ACTIVITY. Find the line below that contains "GAINS else []))". Transcribe it and every line after it exactly, adding nothing.

PROVIDED DATA.
════════════════
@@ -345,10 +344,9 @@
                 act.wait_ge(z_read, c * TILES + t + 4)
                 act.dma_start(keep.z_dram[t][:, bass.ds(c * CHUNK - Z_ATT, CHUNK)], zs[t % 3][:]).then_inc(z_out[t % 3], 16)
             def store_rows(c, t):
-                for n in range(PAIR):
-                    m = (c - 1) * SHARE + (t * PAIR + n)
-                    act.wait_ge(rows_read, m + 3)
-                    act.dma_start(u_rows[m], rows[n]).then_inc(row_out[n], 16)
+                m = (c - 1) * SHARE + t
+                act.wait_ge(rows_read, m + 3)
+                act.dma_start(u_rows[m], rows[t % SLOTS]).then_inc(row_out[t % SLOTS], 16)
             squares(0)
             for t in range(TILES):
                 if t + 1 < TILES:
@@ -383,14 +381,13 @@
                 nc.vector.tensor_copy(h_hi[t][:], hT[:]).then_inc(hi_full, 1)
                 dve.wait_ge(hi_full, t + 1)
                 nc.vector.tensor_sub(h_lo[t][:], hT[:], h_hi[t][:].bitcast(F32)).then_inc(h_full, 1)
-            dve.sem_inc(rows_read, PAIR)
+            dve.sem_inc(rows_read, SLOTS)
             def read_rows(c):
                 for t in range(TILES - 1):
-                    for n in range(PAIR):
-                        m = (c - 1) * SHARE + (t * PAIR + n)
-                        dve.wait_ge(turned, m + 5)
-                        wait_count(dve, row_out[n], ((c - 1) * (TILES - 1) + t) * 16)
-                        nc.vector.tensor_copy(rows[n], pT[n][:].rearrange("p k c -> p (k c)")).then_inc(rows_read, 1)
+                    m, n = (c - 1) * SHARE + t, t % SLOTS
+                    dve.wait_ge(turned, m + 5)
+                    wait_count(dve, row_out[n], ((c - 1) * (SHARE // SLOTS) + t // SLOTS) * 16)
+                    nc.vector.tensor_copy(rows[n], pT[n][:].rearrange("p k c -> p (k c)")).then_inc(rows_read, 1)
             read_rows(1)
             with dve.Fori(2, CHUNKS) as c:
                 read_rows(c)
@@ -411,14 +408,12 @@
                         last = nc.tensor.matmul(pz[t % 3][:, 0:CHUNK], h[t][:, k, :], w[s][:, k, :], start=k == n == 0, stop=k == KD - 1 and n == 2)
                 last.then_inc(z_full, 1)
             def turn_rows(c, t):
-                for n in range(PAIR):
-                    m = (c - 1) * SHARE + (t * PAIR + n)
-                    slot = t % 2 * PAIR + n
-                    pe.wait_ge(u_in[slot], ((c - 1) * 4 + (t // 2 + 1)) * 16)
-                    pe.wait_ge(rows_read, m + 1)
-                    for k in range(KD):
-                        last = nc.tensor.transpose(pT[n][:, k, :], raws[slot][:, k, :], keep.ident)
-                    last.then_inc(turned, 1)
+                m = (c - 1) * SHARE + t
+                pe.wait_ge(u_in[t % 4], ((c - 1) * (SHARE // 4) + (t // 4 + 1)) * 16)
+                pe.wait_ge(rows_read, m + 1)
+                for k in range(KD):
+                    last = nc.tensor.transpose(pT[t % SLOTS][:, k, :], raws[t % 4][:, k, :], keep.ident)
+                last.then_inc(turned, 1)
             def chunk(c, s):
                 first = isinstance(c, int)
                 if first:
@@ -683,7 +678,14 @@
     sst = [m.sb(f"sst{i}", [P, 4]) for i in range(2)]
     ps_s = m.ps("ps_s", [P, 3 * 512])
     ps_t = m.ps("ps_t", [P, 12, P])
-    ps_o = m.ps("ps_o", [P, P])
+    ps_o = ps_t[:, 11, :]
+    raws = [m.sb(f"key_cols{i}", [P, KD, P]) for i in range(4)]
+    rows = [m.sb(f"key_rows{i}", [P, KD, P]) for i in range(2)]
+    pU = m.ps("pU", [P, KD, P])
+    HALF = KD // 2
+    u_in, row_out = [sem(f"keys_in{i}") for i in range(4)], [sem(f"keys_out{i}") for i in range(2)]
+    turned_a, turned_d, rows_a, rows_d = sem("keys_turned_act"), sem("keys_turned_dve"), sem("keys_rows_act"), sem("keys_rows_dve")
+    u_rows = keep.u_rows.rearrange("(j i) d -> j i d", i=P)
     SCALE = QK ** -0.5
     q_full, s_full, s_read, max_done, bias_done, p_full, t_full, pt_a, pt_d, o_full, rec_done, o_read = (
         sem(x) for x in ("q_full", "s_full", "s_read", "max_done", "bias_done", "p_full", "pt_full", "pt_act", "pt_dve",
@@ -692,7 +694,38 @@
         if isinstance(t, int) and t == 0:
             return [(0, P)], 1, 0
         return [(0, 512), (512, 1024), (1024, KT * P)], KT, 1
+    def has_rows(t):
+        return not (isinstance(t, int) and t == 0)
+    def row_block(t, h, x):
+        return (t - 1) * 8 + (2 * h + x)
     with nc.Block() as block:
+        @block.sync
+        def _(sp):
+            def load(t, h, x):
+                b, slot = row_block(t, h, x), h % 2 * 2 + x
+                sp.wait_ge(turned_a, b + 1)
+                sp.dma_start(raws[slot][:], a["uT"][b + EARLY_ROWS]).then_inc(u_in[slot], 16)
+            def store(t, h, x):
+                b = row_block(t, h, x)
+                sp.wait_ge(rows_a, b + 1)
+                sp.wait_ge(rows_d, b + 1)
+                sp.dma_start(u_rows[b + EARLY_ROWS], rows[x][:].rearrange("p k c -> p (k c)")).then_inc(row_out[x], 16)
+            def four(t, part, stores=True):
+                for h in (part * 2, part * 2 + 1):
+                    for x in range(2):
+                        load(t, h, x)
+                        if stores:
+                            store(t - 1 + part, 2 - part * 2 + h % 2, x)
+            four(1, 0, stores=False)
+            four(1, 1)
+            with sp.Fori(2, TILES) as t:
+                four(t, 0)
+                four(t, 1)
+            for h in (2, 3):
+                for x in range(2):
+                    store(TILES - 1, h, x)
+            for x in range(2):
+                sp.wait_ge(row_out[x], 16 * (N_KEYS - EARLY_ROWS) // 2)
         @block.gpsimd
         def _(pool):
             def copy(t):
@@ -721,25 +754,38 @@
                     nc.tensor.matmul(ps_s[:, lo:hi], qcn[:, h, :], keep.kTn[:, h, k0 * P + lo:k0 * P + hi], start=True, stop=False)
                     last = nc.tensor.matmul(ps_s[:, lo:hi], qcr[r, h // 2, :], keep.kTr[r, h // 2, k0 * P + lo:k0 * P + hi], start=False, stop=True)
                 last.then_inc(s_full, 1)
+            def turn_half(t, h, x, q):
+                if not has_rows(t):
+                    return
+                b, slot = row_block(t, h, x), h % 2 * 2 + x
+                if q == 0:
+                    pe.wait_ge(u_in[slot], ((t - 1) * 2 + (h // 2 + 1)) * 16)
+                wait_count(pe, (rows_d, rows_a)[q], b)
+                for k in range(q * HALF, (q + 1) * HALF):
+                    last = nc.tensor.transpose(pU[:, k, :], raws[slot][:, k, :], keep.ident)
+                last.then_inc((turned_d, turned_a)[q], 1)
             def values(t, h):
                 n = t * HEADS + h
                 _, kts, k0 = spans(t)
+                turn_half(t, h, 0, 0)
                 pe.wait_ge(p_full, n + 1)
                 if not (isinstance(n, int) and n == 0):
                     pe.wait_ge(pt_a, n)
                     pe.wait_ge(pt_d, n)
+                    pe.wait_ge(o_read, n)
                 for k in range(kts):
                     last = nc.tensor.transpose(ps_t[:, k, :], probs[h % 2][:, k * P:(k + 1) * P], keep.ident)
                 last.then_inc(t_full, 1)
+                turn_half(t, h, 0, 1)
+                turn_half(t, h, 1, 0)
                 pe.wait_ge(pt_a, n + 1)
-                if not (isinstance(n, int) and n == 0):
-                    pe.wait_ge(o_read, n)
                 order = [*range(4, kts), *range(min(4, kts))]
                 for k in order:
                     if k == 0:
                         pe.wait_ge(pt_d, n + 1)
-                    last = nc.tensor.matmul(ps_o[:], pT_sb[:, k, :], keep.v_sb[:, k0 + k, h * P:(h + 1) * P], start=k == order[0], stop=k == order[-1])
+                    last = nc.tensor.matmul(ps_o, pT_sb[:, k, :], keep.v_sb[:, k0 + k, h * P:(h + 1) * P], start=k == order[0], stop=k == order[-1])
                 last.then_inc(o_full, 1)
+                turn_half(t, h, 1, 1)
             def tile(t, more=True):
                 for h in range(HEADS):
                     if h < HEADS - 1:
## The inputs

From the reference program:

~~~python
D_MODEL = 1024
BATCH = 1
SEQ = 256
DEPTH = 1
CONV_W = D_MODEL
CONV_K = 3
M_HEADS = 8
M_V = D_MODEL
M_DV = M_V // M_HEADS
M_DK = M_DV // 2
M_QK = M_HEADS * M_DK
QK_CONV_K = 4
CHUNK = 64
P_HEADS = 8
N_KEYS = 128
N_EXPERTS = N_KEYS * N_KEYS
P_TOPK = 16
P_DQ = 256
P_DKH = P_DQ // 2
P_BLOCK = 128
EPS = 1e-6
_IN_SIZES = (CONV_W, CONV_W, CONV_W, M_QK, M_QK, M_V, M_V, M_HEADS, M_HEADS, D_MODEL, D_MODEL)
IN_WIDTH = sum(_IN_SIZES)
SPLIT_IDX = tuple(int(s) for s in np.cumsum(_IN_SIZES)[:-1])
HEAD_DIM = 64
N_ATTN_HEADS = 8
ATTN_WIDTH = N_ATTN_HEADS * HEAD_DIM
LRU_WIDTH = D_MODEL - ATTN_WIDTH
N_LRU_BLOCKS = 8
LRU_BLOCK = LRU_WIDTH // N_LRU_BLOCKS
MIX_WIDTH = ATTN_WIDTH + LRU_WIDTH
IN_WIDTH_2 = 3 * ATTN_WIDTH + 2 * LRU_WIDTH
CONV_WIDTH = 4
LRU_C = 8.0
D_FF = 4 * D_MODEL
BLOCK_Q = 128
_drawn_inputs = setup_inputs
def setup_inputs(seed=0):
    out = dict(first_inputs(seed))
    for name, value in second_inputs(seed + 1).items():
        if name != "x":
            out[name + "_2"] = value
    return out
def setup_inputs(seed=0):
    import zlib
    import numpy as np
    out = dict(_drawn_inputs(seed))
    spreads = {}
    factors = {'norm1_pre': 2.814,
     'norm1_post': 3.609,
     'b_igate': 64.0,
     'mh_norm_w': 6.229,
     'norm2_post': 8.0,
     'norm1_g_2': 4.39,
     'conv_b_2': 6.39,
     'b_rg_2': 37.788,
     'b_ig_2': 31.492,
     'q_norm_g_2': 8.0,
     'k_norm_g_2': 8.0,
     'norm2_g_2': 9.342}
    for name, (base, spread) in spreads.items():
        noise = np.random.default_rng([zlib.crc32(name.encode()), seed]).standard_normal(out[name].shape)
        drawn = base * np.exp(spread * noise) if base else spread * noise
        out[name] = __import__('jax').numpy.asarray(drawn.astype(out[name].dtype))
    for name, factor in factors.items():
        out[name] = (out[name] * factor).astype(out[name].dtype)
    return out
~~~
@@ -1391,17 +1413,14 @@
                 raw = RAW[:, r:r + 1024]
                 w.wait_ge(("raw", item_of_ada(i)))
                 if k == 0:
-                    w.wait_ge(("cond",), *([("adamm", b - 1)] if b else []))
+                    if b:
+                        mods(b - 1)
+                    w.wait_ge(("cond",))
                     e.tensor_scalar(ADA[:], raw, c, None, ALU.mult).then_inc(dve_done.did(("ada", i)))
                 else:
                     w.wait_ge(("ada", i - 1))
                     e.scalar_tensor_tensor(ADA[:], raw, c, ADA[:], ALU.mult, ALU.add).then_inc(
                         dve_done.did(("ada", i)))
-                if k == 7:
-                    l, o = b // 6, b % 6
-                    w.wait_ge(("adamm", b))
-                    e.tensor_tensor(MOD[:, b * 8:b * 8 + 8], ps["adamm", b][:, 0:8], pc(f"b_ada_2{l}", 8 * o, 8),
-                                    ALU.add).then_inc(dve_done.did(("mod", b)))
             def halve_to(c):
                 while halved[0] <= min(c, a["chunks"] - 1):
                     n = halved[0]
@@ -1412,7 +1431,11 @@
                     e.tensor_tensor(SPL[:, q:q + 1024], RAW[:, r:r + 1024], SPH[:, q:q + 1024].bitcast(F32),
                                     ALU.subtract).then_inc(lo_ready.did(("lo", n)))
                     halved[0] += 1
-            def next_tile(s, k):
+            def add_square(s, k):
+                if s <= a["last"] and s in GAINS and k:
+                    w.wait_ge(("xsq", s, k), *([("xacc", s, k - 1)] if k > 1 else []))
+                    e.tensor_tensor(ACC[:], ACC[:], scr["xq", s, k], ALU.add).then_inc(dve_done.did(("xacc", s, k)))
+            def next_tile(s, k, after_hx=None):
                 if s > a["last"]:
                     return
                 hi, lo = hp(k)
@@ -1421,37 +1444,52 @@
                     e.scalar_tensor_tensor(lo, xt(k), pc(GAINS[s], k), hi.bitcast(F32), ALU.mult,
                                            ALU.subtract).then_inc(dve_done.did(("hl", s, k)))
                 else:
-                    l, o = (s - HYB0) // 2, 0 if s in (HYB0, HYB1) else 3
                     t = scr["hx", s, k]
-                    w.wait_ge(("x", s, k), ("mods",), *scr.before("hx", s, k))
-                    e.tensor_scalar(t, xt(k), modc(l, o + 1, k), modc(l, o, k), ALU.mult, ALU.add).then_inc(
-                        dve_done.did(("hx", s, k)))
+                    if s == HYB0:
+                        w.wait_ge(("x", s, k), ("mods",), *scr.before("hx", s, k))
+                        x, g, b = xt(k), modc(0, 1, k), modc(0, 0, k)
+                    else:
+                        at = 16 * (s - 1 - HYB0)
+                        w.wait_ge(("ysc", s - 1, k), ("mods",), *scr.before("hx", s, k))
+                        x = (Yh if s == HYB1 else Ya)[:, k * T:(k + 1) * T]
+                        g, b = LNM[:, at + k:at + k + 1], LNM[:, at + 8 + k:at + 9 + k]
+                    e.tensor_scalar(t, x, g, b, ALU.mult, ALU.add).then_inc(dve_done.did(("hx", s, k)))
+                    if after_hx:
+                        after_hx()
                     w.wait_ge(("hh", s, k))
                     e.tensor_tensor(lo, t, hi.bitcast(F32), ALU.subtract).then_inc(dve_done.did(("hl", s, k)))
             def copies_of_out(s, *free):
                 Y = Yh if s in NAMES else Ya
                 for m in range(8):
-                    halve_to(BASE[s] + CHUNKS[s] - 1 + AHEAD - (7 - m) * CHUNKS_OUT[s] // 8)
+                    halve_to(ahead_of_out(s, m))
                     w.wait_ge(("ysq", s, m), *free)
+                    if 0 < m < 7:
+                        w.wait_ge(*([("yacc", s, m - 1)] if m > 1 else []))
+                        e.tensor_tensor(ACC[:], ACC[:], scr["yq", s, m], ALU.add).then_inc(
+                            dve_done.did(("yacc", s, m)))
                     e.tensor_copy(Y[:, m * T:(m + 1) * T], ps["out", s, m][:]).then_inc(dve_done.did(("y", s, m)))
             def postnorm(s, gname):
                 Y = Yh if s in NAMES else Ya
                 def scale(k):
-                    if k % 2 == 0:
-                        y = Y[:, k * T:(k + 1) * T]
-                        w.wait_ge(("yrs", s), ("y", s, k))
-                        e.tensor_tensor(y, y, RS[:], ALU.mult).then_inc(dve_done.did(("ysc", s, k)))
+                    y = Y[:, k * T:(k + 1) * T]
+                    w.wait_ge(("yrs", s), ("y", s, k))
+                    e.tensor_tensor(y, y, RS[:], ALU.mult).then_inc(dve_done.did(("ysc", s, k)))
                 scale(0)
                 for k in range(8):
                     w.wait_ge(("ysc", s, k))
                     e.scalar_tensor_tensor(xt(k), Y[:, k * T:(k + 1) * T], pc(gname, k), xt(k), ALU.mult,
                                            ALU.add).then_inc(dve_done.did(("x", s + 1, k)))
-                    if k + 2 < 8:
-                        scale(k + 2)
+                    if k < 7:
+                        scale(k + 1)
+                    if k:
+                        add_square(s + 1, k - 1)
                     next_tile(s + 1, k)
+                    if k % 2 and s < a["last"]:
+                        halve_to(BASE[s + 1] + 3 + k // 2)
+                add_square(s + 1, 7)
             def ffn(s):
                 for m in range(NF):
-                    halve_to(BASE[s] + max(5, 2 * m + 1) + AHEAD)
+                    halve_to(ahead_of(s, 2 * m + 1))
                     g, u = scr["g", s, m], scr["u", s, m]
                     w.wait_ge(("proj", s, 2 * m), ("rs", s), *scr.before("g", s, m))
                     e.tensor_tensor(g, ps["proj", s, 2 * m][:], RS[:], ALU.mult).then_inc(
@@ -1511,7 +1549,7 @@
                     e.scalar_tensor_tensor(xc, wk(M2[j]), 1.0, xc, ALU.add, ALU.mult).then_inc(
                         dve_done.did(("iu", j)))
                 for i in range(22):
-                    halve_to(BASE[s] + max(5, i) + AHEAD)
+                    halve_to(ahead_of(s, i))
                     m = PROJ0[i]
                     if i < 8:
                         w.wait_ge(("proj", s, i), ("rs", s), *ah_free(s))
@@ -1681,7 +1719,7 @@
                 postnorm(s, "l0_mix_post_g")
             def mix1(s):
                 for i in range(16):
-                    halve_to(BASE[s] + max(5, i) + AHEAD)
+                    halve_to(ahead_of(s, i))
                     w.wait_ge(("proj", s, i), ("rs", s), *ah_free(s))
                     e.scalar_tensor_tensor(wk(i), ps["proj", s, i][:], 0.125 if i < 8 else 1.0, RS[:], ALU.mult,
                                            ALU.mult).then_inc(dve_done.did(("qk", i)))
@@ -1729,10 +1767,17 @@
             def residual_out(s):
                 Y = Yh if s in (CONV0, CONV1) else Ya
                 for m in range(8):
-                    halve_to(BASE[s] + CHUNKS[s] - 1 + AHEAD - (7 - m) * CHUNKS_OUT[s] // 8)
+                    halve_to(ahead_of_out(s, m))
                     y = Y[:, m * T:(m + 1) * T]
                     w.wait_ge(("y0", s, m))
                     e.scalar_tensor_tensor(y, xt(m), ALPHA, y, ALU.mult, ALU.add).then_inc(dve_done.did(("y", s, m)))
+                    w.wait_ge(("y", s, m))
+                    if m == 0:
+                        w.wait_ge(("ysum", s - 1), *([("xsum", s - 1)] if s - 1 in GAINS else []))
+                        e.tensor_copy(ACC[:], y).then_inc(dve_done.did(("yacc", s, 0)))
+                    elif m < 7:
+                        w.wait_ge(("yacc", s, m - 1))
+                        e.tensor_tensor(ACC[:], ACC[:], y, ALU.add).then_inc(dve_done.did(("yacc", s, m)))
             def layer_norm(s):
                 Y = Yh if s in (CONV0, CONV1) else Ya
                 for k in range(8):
════════════════
THE ANSWER.
+                        w.wait_ge(("ysum", s - 1), *([("xsum", s - 1)] if s - 1 in GAINS else []))
+                        e.tensor_copy(ACC[:], y).then_inc(dve_done.did(("yacc", s, 0)))
+                    elif m < 7:
+                        w.wait_ge(("yacc", s, m - 1))
+                        e.tensor_tensor(ACC[:], ACC[:], y, ALU.add).then_inc(dve_done.did(("yacc", s, m)))
             def layer_norm(s):
                 Y = Yh if s in (CONV0, CONV1) else Ya
                 for k in range(8):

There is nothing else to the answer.